The problem: Give an exact reproduction of all the lines in the listing.

==================================================

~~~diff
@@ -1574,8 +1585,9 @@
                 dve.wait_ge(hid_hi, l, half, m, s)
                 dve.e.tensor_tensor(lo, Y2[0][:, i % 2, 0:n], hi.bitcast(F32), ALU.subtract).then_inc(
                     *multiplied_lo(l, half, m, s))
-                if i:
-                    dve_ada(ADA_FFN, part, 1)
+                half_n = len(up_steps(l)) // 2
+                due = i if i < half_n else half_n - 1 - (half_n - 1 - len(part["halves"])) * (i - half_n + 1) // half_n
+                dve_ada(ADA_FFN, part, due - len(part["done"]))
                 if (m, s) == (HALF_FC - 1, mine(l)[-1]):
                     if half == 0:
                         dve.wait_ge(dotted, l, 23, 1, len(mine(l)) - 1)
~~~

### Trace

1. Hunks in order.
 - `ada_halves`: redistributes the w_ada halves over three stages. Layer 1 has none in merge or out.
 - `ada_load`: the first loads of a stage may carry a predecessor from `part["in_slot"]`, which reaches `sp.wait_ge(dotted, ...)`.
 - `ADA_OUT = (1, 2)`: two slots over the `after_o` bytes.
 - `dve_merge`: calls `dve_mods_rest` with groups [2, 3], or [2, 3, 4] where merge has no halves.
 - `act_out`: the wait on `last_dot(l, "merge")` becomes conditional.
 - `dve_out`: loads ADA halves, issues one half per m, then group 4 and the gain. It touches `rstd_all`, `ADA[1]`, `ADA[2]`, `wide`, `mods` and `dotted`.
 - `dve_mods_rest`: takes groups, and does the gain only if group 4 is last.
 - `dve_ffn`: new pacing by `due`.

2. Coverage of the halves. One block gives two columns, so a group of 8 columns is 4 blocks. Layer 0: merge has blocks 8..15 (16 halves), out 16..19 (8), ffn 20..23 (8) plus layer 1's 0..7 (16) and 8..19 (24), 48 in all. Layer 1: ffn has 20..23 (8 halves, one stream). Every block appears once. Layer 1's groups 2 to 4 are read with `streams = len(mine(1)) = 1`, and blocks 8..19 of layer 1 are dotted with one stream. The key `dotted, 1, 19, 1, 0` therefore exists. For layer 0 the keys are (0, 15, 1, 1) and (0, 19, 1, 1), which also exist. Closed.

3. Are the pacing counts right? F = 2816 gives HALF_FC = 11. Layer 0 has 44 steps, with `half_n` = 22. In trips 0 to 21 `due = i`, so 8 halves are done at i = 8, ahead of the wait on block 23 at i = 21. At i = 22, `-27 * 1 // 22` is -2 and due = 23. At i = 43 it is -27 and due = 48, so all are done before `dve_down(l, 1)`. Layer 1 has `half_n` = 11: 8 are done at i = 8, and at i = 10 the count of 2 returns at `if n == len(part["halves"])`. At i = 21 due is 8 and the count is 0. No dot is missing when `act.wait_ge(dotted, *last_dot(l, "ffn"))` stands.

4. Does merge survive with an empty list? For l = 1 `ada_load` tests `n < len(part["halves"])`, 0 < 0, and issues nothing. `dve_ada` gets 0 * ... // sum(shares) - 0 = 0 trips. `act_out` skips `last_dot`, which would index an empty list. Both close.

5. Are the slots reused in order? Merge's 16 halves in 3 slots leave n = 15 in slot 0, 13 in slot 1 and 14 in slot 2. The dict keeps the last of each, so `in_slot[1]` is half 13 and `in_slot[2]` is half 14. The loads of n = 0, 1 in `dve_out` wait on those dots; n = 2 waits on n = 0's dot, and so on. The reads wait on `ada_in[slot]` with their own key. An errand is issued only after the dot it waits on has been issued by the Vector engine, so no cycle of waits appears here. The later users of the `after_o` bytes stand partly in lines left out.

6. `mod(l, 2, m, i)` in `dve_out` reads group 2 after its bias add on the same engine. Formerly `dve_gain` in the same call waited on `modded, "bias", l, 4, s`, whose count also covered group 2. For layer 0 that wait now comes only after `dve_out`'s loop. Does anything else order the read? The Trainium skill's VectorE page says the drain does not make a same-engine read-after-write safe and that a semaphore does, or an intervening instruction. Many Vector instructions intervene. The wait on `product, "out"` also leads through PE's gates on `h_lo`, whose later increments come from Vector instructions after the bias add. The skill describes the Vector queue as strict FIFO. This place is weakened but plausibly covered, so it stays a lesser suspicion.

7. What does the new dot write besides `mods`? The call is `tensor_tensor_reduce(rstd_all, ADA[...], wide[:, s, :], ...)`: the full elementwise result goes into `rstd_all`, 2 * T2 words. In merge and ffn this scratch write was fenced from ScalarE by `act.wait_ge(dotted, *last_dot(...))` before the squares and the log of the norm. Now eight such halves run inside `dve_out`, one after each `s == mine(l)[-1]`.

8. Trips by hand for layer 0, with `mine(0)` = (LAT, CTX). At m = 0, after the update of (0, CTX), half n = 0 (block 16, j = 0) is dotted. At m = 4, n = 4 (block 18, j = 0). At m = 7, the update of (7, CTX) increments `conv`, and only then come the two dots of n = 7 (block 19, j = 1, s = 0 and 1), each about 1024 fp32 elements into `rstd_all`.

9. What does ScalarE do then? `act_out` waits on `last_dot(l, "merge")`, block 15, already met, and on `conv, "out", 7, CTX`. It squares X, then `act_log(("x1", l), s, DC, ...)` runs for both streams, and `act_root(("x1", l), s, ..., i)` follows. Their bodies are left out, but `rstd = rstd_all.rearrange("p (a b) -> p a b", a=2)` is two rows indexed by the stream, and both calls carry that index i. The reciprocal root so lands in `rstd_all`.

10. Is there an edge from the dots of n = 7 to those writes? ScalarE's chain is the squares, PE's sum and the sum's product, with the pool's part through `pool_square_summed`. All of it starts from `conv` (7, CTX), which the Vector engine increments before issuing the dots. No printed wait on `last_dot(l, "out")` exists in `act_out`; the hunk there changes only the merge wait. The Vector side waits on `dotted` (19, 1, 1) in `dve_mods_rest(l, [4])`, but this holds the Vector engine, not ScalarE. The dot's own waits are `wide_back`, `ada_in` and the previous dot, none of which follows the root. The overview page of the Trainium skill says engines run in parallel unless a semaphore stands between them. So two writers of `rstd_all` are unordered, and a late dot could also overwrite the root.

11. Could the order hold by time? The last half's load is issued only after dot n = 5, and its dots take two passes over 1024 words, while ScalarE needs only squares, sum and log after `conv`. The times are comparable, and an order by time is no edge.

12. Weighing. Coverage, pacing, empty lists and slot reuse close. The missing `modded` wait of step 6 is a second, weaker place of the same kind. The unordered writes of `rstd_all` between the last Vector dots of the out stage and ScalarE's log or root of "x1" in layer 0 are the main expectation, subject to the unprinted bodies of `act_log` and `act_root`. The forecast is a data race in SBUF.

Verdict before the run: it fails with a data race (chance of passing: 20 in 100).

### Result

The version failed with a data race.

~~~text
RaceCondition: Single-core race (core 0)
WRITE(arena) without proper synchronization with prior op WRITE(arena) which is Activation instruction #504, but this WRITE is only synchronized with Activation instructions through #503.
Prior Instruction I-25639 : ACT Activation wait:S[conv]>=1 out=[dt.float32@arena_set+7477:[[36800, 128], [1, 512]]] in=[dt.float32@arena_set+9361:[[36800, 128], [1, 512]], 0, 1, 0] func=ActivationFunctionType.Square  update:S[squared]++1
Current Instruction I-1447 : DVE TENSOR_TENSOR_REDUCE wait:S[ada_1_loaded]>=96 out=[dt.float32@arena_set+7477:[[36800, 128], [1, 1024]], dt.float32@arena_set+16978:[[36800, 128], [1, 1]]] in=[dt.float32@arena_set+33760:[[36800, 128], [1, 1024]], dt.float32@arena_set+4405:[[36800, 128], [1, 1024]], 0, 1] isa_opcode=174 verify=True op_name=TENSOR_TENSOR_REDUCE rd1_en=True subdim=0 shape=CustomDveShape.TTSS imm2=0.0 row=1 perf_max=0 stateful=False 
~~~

==================================================

Solution:
~~~diff
@@ -1574,8 +1585,9 @@
                 dve.wait_ge(hid_hi, l, half, m, s)
                 dve.e.tensor_tensor(lo, Y2[0][:, i % 2, 0:n], hi.bitcast(F32), ALU.subtract).then_inc(
                     *multiplied_lo(l, half, m, s))
-                if i:
-                    dve_ada(ADA_FFN, part, 1)
+                half_n = len(up_steps(l)) // 2
+                due = i if i < half_n else half_n - 1 - (half_n - 1 - len(part["halves"])) * (i - half_n + 1) // half_n
+                dve_ada(ADA_FFN, part, due - len(part["done"]))
                 if (m, s) == (HALF_FC - 1, mine(l)[-1]):
                     if half == 0:
                         dve.wait_ge(dotted, l, 23, 1, len(mine(l)) - 1)
~~~

### Trace

1. Hunks in order.
 - `ada_halves`: redistributes the w_ada halves over three stages. Layer 1 has none in merge or out.
 - `ada_load`: the first loads of a stage may carry a predecessor from `part["in_slot"]`, which reaches `sp.wait_ge(dotted, ...)`.
 - `ADA_OUT = (1, 2)`: two slots over the `after_o` bytes.
 - `dve_merge`: calls `dve_mods_rest` with groups [2, 3], or [2, 3, 4] where merge has no halves.
 - `act_out`: the wait on `last_dot(l, "merge")` becomes conditional.
 - `dve_out`: loads ADA halves, issues one half per m, then group 4 and the gain. It touches `rstd_all`, `ADA[1]`, `ADA[2]`, `wide`, `mods` and `dotted`.
 - `dve_mods_rest`: takes groups, and does the gain only if group 4 is last.
 - `dve_ffn`: new pacing by `due`.

2. Coverage of the halves. One block gives two columns, so a group of 8 columns is 4 blocks. Layer 0: merge has blocks 8..15 (16 halves), out 16..19 (8), ffn 20..23 (8) plus layer 1's 0..7 (16) and 8..19 (24), 48 in all. Layer 1: ffn has 20..23 (8 halves, one stream). Every block appears once. Layer 1's groups 2 to 4 are read with `streams = len(mine(1)) = 1`, and blocks 8..19 of layer 1 are dotted with one stream. The key `dotted, 1, 19, 1, 0` therefore exists. For layer 0 the keys are (0, 15, 1, 1) and (0, 19, 1, 1), which also exist. Closed.

3. Are the pacing counts right? F = 2816 gives HALF_FC = 11. Layer 0 has 44 steps, with `half_n` = 22. In trips 0 to 21 `due = i`, so 8 halves are done at i = 8, ahead of the wait on block 23 at i = 21. At i = 22, `-27 * 1 // 22` is -2 and due = 23. At i = 43 it is -27 and due = 48, so all are done before `dve_down(l, 1)`. Layer 1 has `half_n` = 11: 8 are done at i = 8, and at i = 10 the count of 2 returns at `if n == len(part["halves"])`. At i = 21 due is 8 and the count is 0. No dot is missing when `act.wait_ge(dotted, *last_dot(l, "ffn"))` stands.

4. Does merge survive with an empty list? For l = 1 `ada_load` tests `n < len(part["halves"])`, 0 < 0, and issues nothing. `dve_ada` gets 0 * ... // sum(shares) - 0 = 0 trips. `act_out` skips `last_dot`, which would index an empty list. Both close.

5. Are the slots reused in order? Merge's 16 halves in 3 slots leave n = 15 in slot 0, 13 in slot 1 and 14 in slot 2. The dict keeps the last of each, so `in_slot[1]` is half 13 and `in_slot[2]` is half 14. The loads of n = 0, 1 in `dve_out` wait on those dots; n = 2 waits on n = 0's dot, and so on. The reads wait on `ada_in[slot]` with their own key. An errand is issued only after the dot it waits on has been issued by the Vector engine, so no cycle of waits appears here. The later users of the `after_o` bytes stand partly in lines left out.

6. `mod(l, 2, m, i)` in `dve_out` reads group 2 after its bias add on the same engine. Formerly `dve_gain` in the same call waited on `modded, "bias", l, 4, s`, whose count also covered group 2. For layer 0 that wait now comes only after `dve_out`'s loop. Does anything else order the read? The Trainium skill's VectorE page says the drain does not make a same-engine read-after-write safe and that a semaphore does, or an intervening instruction. Many Vector instructions intervene. The wait on `product, "out"` also leads through PE's gates on `h_lo`, whose later increments come from Vector instructions after the bias add. The skill describes the Vector queue as strict FIFO. This place is weakened but plausibly covered, so it stays a lesser suspicion.

7. What does the new dot write besides `mods`? The call is `tensor_tensor_reduce(rstd_all, ADA[...], wide[:, s, :], ...)`: the full elementwise result goes into `rstd_all`, 2 * T2 words. In merge and ffn this scratch write was fenced from ScalarE by `act.wait_ge(dotted, *last_dot(...))` before the squares and the log of the norm. Now eight such halves run inside `dve_out`, one after each `s == mine(l)[-1]`.

8. Trips by hand for layer 0, with `mine(0)` = (LAT, CTX). At m = 0, after the update of (0, CTX), half n = 0 (block 16, j = 0) is dotted. At m = 4, n = 4 (block 18, j = 0). At m = 7, the update of (7, CTX) increments `conv`, and only then come the two dots of n = 7 (block 19, j = 1, s = 0 and 1), each about 1024 fp32 elements into `rstd_all`.

9. What does ScalarE do then? `act_out` waits on `last_dot(l, "merge")`, block 15, already met, and on `conv, "out", 7, CTX`. It squares X, then `act_log(("x1", l), s, DC, ...)` runs for both streams, and `act_root(("x1", l), s, ..., i)` follows. Their bodies are left out, but `rstd = rstd_all.rearrange("p (a b) -> p a b", a=2)` is two rows indexed by the stream, and both calls carry that index i. The reciprocal root so lands in `rstd_all`.

10. Is there an edge from the dots of n = 7 to those writes? ScalarE's chain is the squares, PE's sum and the sum's product, with the pool's part through `pool_square_summed`. All of it starts from `conv` (7, CTX), which the Vector engine increments before issuing the dots. No printed wait on `last_dot(l, "out")` exists in `act_out`; the hunk there changes only the merge wait. The Vector side waits on `dotted` (19, 1, 1) in `dve_mods_rest(l, [4])`, but this holds the Vector engine, not ScalarE. The dot's own waits are `wide_back`, `ada_in` and the previous dot, none of which follows the root. The overview page of the Trainium skill says engines run in parallel unless a semaphore stands between them. So two writers of `rstd_all` are unordered, and a late dot could also overwrite the root.

11. Could the order hold by time? The last half's load is issued only after dot n = 5, and its dots take two passes over 1024 words, while ScalarE needs only squares, sum and log after `conv`. The times are comparable, and an order by time is no edge.

12. Weighing. Coverage, pacing, empty lists and slot reuse close. The missing `modded` wait of step 6 is a second, weaker place of the same kind. The unordered writes of `rstd_all` between the last Vector dots of the out stage and ScalarE's log or root of "x1" in layer 0 are the main expectation, subject to the unprinted bodies of `act_log` and `act_root`. The forecast is a data race in SBUF.

Verdict before the run: it fails with a data race (chance of passing: 20 in 100).

### Result

The version failed with a data race.

~~~text
RaceCondition: Single-core race (core 0)
WRITE(arena) without proper synchronization with prior op WRITE(arena) which is Activation instruction #504, but this WRITE is only synchronized with Activation instructions through #503.
Prior Instruction I-25639 : ACT Activation wait:S[conv]>=1 out=[dt.float32@arena_set+7477:[[36800, 128], [1, 512]]] in=[dt.float32@arena_set+9361:[[36800, 128], [1, 512]], 0, 1, 0] func=ActivationFunctionType.Square  update:S[squared]++1
Current Instruction I-1447 : DVE TENSOR_TENSOR_REDUCE wait:S[ada_1_loaded]>=96 out=[dt.float32@arena_set+7477:[[36800, 128], [1, 1024]], dt.float32@arena_set+16978:[[36800, 128], [1, 1]]] in=[dt.float32@arena_set+33760:[[36800, 128], [1, 1024]], dt.float32@arena_set+4405:[[36800, 128], [1, 1024]], 0, 1] isa_opcode=174 verify=True op_name=TENSOR_TENSOR_REDUCE rd1_en=True subdim=0 shape=CustomDveShape.TTSS imm2=0.0 row=1 perf_max=0 stateful=False 
~~~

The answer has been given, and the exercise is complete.